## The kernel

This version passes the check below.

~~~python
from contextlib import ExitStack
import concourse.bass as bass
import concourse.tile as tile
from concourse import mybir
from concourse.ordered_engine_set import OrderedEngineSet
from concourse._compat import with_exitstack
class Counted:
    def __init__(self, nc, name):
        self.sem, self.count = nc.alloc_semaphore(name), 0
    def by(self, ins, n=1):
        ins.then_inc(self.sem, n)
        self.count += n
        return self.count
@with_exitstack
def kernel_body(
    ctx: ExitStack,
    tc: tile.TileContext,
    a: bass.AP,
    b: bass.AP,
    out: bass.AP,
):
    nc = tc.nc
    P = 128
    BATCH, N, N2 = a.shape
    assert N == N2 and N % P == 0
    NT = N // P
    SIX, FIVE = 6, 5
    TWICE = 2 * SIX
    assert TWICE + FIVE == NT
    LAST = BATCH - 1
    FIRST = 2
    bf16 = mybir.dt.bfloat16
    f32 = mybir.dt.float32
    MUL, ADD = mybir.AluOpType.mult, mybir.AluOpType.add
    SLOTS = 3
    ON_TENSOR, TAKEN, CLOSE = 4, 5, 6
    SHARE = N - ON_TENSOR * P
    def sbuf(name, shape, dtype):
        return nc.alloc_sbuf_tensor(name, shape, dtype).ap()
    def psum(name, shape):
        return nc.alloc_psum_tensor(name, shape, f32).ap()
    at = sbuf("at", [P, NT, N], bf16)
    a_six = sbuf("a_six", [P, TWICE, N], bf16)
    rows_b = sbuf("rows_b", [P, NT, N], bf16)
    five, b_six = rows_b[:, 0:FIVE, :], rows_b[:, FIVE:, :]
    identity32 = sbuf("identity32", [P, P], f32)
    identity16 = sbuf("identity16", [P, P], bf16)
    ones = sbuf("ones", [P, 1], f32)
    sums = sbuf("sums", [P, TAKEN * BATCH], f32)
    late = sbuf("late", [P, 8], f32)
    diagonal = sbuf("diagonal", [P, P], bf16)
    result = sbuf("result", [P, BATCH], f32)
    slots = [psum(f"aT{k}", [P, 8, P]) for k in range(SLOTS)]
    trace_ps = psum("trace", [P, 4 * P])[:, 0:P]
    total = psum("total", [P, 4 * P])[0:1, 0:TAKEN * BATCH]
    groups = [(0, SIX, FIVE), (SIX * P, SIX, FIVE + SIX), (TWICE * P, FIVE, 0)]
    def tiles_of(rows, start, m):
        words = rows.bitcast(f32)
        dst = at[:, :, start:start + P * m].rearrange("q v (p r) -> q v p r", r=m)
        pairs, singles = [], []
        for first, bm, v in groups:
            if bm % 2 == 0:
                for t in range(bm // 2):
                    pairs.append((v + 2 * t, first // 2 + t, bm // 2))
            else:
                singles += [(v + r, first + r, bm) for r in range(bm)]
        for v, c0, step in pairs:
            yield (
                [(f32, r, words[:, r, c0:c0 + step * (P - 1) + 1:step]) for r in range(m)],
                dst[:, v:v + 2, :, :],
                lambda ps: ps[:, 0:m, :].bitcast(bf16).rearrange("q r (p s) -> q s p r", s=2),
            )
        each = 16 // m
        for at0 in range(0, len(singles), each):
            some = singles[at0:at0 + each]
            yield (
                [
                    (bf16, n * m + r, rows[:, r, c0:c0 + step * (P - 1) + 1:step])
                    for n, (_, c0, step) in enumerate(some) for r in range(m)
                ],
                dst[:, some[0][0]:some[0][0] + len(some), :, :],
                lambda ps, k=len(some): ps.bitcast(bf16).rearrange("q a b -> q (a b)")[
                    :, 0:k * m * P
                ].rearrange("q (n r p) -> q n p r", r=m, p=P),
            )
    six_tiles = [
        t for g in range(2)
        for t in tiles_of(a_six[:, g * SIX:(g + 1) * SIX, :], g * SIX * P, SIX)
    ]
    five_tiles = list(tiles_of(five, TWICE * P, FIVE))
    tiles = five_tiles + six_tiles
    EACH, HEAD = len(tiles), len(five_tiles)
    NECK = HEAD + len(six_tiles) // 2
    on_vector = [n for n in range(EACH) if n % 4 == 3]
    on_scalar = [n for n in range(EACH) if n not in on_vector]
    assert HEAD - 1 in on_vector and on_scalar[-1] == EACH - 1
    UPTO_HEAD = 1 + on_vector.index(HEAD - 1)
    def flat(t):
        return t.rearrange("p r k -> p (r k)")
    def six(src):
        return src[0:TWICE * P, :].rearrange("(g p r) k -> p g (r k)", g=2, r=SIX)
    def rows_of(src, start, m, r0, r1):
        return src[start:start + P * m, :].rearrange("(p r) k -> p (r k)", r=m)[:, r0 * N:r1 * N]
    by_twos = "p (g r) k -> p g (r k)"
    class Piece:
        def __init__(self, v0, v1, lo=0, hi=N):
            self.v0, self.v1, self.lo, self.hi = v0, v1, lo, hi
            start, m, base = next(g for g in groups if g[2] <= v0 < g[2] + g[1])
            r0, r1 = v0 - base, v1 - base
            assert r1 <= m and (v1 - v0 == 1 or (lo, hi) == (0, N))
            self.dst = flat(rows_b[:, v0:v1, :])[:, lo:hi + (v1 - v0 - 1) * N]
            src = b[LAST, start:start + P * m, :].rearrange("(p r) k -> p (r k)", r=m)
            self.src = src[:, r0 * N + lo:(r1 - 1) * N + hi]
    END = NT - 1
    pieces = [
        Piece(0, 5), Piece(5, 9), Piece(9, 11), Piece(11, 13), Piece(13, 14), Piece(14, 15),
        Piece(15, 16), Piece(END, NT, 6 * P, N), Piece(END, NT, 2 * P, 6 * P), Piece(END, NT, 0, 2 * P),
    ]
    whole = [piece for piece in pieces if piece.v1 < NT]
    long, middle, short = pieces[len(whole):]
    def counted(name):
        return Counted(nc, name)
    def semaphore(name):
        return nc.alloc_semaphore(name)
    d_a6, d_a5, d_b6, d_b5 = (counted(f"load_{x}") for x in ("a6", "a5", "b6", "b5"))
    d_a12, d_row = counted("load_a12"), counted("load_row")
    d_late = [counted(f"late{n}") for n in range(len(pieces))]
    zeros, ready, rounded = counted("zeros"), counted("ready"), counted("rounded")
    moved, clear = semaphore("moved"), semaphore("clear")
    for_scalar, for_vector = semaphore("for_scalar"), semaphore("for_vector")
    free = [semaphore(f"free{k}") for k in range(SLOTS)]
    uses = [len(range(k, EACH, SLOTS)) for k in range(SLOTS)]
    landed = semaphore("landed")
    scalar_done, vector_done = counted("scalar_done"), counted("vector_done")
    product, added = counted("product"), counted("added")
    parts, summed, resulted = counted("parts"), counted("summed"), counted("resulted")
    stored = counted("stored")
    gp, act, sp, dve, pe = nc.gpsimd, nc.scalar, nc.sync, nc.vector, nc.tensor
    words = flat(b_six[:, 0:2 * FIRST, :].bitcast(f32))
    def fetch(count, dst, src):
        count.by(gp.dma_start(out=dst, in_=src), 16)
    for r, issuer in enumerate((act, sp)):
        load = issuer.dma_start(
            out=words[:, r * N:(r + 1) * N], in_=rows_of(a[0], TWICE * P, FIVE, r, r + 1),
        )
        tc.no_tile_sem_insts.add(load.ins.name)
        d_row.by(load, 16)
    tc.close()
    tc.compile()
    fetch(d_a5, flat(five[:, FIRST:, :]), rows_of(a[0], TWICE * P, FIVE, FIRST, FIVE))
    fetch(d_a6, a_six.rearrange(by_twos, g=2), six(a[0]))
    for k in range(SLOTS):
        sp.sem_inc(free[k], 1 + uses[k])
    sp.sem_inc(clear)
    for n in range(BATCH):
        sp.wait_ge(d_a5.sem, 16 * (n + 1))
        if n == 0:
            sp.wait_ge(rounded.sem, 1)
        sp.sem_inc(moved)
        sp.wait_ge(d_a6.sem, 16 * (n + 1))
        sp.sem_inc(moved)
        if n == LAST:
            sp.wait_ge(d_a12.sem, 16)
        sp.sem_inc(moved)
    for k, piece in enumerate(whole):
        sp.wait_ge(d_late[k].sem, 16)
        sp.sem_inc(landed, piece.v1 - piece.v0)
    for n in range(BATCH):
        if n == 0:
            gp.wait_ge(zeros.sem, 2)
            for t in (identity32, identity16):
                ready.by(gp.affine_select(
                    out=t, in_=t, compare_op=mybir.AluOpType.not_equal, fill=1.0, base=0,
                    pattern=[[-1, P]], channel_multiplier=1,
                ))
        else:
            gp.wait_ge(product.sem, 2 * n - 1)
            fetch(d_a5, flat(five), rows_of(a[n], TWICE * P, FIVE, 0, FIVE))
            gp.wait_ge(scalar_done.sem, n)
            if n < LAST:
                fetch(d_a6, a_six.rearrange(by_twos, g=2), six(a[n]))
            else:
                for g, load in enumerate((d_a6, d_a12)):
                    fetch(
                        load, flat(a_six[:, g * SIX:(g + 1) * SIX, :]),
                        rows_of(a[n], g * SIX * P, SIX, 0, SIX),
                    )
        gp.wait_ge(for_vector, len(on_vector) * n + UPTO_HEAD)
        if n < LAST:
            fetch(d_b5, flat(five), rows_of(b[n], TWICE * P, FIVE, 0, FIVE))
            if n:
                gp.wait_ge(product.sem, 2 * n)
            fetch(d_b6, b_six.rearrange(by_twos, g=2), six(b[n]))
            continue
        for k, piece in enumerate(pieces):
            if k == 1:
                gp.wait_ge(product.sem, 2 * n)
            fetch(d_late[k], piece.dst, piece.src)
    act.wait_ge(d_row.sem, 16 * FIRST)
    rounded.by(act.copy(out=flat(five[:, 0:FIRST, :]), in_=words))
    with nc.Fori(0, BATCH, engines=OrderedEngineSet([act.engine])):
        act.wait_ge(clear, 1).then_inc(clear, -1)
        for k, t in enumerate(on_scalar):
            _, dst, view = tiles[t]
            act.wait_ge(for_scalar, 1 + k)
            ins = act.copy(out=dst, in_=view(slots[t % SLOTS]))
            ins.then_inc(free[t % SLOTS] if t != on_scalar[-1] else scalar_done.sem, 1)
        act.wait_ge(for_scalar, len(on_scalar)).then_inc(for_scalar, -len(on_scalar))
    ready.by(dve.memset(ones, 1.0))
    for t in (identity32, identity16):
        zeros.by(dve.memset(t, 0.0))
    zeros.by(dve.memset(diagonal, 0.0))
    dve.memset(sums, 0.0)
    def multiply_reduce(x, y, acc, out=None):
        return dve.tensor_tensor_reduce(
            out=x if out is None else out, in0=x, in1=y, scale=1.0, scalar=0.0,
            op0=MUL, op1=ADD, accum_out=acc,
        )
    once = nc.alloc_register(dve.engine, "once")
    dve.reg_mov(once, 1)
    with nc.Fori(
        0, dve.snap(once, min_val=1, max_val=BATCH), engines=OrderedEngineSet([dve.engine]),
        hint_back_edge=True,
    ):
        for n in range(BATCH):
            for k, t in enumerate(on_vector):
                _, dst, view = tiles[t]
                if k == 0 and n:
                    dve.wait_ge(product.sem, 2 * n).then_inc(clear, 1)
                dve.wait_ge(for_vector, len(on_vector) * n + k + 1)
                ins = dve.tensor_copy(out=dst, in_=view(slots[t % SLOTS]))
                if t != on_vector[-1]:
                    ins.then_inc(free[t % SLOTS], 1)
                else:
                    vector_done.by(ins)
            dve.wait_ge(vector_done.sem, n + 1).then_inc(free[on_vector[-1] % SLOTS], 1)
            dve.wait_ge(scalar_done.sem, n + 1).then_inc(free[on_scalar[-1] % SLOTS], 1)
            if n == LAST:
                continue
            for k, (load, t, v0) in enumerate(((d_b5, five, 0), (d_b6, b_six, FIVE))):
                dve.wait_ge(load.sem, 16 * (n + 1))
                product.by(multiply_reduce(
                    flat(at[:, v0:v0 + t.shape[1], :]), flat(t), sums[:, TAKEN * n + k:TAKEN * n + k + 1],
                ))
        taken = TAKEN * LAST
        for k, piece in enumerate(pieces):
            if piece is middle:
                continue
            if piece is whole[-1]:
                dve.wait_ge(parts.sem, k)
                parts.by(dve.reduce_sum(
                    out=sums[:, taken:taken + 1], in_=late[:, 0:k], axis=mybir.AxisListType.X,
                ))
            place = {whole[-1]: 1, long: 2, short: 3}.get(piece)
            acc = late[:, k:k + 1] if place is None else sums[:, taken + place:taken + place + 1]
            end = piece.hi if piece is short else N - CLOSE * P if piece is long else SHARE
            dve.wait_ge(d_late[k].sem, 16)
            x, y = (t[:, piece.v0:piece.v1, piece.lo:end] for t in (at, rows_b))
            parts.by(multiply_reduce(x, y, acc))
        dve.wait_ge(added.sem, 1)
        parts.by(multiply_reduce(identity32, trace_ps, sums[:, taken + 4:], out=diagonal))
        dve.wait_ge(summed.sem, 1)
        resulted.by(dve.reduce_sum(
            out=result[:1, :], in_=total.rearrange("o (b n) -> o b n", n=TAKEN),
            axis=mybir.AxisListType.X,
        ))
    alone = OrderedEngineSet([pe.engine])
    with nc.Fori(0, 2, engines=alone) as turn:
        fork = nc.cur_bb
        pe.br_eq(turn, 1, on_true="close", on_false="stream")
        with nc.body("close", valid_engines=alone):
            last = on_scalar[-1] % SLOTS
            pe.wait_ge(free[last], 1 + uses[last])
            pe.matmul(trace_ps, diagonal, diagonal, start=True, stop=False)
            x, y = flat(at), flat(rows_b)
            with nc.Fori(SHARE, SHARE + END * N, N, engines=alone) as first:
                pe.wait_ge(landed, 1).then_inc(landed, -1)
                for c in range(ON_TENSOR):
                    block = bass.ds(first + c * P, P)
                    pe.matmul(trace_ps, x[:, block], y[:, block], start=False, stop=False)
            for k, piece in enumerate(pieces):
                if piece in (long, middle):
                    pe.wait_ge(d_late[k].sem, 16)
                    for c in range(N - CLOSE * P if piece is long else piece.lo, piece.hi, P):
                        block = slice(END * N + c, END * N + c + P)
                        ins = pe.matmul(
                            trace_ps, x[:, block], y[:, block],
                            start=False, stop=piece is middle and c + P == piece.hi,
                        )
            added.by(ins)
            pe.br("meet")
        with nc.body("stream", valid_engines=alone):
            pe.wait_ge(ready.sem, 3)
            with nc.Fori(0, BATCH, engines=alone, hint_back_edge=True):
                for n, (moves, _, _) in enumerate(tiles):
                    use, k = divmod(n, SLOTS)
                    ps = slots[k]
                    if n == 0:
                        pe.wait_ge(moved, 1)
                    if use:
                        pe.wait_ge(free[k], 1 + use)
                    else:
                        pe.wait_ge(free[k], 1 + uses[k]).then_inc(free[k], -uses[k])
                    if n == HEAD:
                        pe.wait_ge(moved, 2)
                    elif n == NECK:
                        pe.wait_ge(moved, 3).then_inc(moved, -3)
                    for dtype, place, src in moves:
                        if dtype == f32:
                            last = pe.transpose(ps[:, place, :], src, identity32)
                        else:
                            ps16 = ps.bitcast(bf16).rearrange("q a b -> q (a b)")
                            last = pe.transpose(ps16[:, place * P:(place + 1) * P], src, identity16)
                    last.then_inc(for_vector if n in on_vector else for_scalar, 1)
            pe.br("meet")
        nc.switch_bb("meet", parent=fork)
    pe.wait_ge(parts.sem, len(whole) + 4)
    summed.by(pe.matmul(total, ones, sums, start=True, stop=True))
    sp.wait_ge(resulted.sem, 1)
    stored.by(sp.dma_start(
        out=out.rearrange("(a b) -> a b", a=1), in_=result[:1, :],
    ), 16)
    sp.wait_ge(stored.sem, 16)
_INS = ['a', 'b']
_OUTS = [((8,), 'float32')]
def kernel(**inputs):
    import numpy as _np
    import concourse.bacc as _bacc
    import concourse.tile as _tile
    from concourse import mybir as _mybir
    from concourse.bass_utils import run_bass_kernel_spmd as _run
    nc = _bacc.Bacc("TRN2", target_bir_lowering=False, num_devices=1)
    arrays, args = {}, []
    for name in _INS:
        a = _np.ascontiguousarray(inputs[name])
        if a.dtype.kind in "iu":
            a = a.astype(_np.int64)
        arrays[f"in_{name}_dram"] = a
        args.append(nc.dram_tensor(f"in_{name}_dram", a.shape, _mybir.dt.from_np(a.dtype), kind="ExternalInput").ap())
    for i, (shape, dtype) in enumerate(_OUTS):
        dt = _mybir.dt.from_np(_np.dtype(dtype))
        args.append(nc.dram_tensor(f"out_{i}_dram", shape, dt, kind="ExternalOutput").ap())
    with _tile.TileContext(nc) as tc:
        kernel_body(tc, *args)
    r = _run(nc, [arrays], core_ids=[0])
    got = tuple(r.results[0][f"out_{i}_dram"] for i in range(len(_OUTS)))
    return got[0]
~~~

*About this exercise:*
Look through the material above. Copy each line where the word "clear" appears.

*Reply:*
    moved, clear = semaphore("moved"), semaphore("clear")
    sp.sem_inc(clear)
        act.wait_ge(clear, 1).then_inc(clear, -1)
                    dve.wait_ge(product.sem, 2 * n).then_inc(clear, 1)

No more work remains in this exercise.